▶ _Work item_
Reading the listing below, count the lines that contain the word "forty" and give that count alone.

▶ _Dataset_
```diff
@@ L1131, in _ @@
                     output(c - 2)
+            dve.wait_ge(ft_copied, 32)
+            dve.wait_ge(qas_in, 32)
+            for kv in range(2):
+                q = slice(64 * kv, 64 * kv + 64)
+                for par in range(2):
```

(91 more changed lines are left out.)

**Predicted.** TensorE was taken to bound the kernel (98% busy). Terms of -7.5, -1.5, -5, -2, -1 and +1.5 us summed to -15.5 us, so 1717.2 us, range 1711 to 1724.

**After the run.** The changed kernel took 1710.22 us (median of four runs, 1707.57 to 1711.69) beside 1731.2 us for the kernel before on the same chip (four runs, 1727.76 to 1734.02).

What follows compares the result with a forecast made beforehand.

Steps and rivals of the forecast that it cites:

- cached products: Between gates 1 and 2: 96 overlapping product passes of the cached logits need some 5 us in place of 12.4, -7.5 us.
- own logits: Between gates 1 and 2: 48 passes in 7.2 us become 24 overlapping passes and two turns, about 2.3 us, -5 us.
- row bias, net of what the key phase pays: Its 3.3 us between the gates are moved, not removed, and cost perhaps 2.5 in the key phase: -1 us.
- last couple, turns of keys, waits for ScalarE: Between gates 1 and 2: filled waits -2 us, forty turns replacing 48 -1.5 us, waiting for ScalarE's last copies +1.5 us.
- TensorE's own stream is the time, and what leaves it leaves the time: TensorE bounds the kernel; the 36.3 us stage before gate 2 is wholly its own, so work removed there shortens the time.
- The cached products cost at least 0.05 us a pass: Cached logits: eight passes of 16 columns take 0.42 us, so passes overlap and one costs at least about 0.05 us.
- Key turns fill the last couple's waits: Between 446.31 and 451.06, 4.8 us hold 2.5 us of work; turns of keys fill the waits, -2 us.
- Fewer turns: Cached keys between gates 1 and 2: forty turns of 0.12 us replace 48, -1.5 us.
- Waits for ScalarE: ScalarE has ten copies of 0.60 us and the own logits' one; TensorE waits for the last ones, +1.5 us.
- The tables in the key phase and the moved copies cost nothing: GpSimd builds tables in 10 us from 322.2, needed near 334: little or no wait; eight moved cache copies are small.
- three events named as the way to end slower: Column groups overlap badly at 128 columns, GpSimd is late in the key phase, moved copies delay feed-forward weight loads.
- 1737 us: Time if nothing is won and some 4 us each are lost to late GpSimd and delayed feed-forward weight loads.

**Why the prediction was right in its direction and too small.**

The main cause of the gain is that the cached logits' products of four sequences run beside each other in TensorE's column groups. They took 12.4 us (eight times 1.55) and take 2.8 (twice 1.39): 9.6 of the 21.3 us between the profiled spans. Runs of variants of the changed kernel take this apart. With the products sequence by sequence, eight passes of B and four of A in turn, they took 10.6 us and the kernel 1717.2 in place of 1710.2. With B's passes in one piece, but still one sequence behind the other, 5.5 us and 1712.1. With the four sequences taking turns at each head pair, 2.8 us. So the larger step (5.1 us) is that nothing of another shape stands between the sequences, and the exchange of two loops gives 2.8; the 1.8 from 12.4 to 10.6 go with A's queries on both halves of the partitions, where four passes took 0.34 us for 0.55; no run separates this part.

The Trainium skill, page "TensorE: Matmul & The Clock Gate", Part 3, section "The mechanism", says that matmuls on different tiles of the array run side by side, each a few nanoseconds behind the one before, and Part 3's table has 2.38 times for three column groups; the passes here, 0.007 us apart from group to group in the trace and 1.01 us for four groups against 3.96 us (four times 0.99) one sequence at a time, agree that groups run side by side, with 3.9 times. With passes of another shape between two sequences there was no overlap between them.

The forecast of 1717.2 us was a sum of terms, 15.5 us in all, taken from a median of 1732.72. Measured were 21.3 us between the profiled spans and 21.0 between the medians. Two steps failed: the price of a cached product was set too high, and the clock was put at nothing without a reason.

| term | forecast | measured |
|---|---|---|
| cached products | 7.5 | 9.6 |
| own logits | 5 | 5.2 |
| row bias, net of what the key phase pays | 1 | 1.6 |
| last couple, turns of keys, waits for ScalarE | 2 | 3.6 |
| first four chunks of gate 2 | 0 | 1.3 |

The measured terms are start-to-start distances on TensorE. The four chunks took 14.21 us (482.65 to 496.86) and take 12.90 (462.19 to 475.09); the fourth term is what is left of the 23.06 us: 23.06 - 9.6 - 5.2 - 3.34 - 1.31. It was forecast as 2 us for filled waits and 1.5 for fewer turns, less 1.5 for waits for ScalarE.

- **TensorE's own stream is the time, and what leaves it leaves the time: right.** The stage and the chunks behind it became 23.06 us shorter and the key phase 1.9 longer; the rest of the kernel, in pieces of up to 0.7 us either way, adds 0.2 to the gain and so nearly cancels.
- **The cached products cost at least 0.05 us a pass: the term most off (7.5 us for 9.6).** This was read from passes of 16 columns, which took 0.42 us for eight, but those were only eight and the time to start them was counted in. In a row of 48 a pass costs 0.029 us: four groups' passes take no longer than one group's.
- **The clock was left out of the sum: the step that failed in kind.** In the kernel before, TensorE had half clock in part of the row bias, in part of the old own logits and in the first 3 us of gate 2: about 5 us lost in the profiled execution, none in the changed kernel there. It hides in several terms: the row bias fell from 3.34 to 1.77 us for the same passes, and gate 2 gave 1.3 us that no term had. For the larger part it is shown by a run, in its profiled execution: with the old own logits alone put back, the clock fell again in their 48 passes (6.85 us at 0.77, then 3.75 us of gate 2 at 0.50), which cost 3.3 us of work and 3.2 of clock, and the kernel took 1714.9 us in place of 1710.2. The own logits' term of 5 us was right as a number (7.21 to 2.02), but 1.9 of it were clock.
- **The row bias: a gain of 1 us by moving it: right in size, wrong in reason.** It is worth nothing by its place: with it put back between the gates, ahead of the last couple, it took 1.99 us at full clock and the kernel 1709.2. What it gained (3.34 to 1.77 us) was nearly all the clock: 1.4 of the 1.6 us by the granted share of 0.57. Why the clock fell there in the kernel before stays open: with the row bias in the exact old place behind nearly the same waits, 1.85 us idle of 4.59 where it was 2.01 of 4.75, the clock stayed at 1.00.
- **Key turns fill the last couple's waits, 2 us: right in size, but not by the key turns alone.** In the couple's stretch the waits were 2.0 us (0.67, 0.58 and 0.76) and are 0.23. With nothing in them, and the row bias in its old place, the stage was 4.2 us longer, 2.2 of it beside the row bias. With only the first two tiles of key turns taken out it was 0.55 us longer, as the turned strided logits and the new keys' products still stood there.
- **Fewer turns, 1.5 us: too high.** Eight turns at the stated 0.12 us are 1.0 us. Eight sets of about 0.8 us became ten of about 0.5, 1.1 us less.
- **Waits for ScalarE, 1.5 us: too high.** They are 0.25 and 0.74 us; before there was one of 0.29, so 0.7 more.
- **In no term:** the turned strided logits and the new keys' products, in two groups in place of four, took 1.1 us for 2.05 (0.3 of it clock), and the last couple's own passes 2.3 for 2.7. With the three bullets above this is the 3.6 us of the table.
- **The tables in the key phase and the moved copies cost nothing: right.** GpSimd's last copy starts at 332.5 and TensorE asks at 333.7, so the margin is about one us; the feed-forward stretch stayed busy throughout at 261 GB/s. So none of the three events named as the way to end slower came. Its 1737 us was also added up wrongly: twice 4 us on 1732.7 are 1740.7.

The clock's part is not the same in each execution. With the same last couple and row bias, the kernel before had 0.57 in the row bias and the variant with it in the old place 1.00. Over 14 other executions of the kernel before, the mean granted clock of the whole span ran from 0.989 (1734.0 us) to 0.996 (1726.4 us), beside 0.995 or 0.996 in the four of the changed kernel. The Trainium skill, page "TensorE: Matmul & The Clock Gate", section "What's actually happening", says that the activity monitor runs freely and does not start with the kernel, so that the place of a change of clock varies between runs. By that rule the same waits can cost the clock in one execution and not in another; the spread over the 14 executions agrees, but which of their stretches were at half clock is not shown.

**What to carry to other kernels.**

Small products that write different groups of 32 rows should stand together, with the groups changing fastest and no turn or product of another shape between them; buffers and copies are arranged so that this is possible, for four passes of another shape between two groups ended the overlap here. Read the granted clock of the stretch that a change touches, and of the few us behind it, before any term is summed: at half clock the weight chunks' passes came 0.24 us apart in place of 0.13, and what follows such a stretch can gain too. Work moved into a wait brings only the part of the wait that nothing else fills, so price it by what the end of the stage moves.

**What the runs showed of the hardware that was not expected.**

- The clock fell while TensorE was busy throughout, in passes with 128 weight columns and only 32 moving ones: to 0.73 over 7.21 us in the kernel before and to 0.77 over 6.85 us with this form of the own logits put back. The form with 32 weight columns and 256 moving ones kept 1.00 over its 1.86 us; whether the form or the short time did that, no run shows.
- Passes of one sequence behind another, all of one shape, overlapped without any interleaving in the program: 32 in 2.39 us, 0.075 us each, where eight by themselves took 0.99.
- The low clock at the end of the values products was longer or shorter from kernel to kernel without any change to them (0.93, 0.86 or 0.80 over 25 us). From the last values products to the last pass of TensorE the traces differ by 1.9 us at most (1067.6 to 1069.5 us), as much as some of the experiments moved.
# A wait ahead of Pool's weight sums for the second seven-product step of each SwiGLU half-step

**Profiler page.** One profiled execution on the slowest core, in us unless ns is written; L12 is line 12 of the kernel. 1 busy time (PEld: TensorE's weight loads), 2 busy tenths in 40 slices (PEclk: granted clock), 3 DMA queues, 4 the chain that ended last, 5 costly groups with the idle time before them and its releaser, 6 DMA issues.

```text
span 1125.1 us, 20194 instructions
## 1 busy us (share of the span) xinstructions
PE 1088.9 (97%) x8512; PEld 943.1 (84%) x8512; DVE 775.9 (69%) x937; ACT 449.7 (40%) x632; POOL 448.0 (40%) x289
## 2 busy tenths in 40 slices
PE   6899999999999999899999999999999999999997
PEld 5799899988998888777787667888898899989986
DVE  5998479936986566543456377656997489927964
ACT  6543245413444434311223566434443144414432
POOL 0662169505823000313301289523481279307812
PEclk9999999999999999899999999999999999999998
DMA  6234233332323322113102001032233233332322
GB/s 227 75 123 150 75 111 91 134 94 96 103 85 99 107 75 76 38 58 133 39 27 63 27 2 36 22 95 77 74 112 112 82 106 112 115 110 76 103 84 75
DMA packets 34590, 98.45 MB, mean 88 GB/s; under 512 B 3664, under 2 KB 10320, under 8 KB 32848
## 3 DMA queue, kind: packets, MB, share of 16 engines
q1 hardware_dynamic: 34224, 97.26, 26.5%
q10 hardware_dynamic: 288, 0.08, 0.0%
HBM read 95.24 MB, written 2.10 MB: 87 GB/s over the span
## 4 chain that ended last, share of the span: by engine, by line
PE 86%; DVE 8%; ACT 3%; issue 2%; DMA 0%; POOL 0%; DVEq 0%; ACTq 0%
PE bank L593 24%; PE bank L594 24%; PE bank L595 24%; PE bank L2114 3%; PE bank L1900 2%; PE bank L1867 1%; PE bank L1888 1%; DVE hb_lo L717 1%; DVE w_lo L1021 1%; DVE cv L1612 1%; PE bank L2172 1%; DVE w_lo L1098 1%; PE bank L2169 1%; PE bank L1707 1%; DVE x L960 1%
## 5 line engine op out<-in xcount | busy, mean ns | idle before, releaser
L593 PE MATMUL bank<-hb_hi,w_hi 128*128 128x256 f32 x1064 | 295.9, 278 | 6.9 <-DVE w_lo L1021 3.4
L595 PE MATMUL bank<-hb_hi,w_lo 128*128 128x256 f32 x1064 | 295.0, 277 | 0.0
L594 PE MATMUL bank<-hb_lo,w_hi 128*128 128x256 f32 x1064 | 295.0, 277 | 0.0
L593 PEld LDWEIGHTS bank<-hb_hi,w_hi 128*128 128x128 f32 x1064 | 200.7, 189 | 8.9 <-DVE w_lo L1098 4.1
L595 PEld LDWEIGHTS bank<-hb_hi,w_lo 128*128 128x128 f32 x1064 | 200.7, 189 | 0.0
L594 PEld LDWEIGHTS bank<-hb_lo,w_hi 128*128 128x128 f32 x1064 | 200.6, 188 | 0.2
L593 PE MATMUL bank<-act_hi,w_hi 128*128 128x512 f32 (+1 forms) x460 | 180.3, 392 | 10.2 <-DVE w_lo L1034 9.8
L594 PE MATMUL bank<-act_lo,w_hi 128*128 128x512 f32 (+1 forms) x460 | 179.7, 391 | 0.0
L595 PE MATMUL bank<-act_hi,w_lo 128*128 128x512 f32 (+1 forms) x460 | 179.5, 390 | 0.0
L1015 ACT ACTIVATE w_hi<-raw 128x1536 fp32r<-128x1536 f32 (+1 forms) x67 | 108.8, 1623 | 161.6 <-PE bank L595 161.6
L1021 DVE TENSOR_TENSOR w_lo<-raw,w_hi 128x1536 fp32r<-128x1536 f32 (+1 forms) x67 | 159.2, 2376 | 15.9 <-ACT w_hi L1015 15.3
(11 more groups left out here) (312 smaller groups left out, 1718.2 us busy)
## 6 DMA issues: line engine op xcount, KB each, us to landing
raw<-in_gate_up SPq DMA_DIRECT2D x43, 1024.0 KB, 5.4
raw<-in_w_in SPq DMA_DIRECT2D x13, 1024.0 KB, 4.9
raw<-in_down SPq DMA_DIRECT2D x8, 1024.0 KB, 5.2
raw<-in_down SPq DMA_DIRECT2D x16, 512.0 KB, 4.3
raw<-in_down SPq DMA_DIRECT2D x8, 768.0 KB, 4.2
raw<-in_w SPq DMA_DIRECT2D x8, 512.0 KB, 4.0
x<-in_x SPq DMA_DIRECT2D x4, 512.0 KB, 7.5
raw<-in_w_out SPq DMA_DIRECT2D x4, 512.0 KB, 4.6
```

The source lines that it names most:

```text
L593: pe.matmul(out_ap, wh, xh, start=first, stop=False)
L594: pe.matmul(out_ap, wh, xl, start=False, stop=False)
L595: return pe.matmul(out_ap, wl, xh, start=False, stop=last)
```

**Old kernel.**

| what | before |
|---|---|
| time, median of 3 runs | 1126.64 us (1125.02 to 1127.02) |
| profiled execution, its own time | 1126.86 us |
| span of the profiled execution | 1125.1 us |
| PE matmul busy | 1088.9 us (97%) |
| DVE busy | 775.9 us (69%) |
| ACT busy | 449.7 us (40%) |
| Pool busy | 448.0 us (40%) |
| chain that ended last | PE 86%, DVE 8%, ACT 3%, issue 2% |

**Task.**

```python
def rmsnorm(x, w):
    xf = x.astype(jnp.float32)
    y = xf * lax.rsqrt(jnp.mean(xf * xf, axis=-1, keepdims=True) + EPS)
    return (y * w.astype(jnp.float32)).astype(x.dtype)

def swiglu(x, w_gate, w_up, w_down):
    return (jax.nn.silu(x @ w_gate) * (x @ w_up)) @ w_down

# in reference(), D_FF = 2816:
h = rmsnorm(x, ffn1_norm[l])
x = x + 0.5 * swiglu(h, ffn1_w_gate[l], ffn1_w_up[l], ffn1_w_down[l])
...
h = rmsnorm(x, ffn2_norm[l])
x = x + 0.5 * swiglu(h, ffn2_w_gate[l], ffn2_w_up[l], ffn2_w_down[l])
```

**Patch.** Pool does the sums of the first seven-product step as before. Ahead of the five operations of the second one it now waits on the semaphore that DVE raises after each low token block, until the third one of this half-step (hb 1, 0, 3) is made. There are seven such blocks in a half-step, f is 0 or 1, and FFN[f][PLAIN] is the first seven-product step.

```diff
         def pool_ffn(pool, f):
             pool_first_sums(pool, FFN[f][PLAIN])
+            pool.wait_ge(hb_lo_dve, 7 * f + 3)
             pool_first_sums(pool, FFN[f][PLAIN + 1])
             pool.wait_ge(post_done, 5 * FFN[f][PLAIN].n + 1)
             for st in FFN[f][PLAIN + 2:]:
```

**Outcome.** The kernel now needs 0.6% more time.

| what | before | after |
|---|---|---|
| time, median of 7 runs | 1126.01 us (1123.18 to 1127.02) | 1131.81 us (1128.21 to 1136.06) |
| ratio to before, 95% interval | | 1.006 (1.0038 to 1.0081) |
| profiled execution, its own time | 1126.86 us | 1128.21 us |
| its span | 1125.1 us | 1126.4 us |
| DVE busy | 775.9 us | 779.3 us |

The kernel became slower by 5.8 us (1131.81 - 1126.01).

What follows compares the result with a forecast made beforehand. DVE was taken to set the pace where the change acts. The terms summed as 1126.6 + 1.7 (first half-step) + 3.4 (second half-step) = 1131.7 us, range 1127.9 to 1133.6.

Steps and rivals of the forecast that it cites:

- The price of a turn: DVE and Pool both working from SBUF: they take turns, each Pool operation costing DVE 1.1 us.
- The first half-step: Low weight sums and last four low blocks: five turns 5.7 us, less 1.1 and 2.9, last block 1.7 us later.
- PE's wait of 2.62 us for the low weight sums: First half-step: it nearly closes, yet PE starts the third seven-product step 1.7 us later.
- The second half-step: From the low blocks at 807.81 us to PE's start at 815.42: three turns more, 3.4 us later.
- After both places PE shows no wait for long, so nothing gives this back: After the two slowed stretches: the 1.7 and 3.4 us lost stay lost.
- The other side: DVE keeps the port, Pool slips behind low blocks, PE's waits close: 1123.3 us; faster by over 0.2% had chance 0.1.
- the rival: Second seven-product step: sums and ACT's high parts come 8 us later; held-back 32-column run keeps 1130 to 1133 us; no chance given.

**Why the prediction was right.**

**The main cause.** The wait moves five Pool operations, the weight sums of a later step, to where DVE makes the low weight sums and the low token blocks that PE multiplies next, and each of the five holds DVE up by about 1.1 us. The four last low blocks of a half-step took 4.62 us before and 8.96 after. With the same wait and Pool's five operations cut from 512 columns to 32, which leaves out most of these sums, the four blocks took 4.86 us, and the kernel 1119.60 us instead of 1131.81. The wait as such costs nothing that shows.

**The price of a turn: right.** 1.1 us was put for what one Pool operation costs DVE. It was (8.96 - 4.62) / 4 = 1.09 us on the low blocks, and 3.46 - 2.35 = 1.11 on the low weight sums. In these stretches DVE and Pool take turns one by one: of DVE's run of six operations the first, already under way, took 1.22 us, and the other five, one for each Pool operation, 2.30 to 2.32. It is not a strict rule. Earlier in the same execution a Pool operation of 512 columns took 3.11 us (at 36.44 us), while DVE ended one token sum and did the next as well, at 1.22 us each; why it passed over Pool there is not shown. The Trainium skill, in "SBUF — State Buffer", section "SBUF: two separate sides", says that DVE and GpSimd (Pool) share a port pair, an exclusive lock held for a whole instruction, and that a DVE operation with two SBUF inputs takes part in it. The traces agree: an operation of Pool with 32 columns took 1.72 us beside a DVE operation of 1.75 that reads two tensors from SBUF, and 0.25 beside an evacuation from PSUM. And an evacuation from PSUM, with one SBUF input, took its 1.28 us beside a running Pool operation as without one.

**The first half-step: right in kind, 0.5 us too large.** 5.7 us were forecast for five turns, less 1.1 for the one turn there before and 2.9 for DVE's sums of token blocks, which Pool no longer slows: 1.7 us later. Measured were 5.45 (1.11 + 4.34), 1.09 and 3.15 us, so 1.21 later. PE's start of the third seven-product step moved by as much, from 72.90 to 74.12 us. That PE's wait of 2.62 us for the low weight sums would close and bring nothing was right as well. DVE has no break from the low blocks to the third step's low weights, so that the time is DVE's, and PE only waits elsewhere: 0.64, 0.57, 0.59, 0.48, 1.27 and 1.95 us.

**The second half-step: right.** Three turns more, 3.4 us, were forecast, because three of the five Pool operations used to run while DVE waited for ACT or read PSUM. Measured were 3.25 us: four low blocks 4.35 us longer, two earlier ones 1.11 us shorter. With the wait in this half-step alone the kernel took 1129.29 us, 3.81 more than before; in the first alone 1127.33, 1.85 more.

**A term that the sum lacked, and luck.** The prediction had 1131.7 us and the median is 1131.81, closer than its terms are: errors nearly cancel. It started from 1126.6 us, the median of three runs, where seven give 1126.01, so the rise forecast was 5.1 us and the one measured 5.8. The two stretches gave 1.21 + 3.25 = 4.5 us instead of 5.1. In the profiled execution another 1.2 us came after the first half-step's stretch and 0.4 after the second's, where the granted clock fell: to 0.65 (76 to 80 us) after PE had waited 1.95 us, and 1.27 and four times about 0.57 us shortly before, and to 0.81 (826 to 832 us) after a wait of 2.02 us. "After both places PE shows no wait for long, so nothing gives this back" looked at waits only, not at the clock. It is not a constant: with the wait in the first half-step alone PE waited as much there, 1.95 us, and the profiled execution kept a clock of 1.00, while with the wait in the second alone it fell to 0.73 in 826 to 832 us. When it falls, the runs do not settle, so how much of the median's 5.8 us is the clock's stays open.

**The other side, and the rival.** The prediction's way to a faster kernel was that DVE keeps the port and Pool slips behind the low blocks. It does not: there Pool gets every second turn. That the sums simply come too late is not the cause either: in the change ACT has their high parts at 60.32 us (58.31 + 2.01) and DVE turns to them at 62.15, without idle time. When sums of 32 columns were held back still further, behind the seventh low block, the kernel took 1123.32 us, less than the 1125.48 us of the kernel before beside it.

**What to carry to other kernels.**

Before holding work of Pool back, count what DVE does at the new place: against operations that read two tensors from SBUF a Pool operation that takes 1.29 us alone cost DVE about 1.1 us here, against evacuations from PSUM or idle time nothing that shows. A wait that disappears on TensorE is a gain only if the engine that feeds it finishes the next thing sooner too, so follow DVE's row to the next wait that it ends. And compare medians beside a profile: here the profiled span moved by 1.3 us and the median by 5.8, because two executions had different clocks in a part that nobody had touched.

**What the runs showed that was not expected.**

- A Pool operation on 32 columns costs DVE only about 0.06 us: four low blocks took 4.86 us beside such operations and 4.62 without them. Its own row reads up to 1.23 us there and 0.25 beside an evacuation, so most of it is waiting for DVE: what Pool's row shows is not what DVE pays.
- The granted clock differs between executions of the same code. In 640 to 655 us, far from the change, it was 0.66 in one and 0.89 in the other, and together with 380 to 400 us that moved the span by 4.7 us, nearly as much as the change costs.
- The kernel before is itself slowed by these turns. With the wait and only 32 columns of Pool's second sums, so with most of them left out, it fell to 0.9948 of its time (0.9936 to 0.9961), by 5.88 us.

▶ _Answer box_
2